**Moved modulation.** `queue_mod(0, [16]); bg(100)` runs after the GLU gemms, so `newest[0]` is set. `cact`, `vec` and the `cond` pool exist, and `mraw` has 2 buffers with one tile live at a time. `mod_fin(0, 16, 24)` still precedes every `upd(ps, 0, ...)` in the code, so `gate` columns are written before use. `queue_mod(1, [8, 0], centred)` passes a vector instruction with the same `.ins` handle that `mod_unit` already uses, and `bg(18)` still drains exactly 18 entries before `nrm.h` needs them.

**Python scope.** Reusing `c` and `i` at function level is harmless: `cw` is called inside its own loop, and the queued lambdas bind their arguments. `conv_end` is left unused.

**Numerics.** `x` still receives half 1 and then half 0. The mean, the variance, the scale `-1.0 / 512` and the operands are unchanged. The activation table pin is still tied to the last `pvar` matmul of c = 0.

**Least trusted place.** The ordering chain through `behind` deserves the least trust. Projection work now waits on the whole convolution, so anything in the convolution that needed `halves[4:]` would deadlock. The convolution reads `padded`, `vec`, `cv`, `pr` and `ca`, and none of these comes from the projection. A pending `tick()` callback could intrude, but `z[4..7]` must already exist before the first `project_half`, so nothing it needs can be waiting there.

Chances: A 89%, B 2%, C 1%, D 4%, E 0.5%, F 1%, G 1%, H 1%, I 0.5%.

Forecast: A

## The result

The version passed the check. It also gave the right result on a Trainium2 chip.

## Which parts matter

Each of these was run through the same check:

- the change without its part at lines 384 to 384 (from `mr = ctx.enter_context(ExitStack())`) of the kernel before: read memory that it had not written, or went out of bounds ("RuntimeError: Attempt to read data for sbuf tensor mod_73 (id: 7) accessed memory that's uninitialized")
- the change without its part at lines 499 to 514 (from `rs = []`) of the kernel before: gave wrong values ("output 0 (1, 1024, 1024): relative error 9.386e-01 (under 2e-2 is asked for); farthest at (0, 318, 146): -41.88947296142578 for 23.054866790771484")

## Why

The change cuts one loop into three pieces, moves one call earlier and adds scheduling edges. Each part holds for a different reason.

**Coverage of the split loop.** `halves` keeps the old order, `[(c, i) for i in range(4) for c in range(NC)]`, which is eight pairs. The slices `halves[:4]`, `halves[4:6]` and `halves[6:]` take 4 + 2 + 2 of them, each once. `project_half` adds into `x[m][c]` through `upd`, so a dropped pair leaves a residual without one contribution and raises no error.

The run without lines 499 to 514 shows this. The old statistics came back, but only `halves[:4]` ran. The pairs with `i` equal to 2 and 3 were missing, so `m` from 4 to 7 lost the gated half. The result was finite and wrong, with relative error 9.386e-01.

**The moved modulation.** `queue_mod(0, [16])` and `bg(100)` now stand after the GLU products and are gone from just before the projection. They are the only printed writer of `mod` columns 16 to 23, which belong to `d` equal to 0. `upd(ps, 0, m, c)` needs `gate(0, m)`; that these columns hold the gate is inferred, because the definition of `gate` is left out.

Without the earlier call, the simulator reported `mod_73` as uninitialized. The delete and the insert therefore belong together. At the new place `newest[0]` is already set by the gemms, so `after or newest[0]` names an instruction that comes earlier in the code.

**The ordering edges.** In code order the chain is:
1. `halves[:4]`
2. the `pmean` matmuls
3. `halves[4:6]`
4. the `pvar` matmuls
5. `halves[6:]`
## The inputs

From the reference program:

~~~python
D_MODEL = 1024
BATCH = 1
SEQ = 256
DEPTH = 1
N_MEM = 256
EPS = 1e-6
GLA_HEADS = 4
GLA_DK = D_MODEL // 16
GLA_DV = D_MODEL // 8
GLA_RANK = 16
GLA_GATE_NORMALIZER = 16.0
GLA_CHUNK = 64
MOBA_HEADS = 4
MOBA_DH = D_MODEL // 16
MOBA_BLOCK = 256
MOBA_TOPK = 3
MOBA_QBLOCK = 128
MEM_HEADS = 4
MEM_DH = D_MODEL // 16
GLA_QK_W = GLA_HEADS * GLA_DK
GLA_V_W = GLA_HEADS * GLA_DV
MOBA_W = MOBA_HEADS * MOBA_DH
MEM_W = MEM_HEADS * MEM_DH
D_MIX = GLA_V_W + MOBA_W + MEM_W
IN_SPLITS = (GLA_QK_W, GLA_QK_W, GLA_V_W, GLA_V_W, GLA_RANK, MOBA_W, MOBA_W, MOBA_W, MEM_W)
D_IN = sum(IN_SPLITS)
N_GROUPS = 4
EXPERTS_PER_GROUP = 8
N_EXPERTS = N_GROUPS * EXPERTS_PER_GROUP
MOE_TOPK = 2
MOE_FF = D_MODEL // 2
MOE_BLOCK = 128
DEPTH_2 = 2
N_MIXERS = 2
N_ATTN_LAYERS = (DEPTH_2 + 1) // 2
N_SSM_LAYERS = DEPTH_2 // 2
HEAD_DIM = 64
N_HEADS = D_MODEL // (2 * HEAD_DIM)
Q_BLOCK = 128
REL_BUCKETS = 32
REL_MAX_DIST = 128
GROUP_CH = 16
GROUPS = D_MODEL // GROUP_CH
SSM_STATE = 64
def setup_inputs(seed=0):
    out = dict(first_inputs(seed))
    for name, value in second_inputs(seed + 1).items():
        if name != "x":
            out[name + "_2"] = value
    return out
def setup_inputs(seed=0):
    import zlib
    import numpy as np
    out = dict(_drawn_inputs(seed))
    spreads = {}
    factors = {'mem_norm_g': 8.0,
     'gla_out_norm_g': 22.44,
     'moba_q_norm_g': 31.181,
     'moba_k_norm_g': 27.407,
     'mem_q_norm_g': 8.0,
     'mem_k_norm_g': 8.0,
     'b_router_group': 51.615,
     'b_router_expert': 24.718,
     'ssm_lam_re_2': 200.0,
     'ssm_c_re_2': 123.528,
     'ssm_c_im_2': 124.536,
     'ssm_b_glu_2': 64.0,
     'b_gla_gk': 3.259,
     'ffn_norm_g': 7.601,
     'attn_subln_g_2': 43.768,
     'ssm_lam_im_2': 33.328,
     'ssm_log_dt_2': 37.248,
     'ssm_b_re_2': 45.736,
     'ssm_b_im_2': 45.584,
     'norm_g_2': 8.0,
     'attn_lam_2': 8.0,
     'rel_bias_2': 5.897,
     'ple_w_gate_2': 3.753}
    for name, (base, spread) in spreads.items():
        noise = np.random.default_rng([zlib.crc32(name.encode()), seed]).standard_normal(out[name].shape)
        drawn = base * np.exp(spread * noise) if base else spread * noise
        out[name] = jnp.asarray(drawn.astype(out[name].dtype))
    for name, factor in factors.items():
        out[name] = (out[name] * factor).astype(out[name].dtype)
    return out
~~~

----------------------------------------

=== AIM OF THE TASK ===
In the material above, show every line where the word "adds" turns up.

=== EXERCISE RESPONSE ===
The change cuts one loop into three pieces, moves one call earlier and adds scheduling edges. Each part holds for a different reason.
**Coverage of the split loop.** `halves` keeps the old order, `[(c, i) for i in range(4) for c in range(NC)]`, which is eight pairs. The slices `halves[:4]`, `halves[4:6]` and `halves[6:]` take 4 + 2 + 2 of them, each once. `project_half` adds into `x[m][c]` through `upd`, so a dropped pair leaves a residual without one contribution and raises no error.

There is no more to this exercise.